***** TASK INPUTS

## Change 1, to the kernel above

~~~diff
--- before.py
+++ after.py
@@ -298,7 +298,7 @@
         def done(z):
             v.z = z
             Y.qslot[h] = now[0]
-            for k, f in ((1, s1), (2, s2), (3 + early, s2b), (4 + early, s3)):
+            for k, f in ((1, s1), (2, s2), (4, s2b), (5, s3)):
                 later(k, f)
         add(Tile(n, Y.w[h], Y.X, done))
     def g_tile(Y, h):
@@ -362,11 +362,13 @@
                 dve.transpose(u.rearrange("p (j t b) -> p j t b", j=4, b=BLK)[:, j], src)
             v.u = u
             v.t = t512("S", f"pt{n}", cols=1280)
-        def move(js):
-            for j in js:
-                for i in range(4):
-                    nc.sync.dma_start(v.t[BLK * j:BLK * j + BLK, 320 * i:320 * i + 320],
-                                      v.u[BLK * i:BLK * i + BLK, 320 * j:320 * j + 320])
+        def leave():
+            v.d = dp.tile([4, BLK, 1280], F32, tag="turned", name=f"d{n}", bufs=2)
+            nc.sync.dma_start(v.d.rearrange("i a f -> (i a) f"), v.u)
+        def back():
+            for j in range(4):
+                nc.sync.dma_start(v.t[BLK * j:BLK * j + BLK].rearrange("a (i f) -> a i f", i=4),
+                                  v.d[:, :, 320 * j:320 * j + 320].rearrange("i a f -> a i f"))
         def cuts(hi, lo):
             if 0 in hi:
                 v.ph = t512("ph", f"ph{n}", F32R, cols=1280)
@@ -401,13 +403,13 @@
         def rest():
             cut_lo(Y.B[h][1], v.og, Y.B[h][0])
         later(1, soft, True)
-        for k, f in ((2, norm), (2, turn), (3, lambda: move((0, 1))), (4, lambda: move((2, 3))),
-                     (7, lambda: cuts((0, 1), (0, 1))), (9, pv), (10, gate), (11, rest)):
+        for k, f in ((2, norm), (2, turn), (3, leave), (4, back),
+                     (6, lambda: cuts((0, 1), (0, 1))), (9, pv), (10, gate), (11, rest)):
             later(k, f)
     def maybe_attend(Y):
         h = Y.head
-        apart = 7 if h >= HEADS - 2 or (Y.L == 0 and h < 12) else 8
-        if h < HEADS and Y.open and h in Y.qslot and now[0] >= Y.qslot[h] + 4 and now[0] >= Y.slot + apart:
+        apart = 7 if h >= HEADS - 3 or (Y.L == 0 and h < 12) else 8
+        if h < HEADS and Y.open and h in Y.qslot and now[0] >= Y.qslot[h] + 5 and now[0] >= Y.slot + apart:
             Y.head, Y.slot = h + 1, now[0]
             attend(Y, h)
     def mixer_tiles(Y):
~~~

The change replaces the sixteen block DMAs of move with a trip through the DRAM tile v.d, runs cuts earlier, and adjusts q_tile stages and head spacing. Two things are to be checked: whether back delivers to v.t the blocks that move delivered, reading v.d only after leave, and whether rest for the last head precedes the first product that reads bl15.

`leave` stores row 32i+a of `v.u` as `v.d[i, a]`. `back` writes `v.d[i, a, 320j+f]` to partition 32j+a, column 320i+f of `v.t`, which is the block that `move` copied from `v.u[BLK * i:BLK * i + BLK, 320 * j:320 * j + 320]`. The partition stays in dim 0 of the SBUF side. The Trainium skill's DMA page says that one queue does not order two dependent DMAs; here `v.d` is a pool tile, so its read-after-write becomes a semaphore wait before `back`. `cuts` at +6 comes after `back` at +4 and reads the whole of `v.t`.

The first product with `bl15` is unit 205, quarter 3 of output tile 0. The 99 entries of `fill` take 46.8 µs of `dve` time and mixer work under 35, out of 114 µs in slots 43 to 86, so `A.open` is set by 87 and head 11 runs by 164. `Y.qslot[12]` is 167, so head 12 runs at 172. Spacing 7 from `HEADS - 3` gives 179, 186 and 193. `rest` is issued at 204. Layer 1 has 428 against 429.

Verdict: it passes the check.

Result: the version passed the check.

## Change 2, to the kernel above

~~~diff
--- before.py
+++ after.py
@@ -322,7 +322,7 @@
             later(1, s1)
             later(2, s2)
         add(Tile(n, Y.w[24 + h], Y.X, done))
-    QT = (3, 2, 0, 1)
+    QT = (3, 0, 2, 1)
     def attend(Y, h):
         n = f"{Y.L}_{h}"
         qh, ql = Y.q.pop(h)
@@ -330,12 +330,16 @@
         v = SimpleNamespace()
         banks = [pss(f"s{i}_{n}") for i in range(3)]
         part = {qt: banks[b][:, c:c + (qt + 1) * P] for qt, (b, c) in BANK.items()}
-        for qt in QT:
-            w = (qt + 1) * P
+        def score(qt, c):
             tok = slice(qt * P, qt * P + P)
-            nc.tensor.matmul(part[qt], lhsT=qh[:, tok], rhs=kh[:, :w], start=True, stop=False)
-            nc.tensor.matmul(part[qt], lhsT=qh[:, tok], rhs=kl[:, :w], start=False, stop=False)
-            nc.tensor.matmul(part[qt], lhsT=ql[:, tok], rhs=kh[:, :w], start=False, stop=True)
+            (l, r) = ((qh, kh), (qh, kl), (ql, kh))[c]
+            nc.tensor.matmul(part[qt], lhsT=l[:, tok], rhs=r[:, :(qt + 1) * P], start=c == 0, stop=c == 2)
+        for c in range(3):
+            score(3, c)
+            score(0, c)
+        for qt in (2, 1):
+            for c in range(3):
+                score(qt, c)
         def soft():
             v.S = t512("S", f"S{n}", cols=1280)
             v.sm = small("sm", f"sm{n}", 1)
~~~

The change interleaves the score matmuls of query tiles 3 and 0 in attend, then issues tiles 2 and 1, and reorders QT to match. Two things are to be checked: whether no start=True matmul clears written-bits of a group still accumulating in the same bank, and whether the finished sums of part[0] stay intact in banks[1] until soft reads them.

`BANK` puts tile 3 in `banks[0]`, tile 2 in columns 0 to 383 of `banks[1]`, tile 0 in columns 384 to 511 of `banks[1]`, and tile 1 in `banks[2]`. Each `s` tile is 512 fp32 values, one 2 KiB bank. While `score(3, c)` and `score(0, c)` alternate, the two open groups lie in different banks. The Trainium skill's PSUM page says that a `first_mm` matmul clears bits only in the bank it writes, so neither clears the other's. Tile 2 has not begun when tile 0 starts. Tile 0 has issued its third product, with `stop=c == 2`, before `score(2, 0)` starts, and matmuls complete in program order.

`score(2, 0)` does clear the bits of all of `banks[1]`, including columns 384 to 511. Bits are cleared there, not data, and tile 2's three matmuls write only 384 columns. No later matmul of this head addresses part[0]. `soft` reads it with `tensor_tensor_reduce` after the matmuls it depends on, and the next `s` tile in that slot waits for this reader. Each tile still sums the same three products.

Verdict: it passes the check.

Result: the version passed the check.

**********

> [EXERCISE GOAL]: Where a line of the listing holds the string "gate", copy that line.

> [RESPONSE TO THE TASK]:
-                     (7, lambda: cuts((0, 1), (0, 1))), (9, pv), (10, gate), (11, rest)):
+                     (6, lambda: cuts((0, 1), (0, 1))), (9, pv), (10, gate), (11, rest)):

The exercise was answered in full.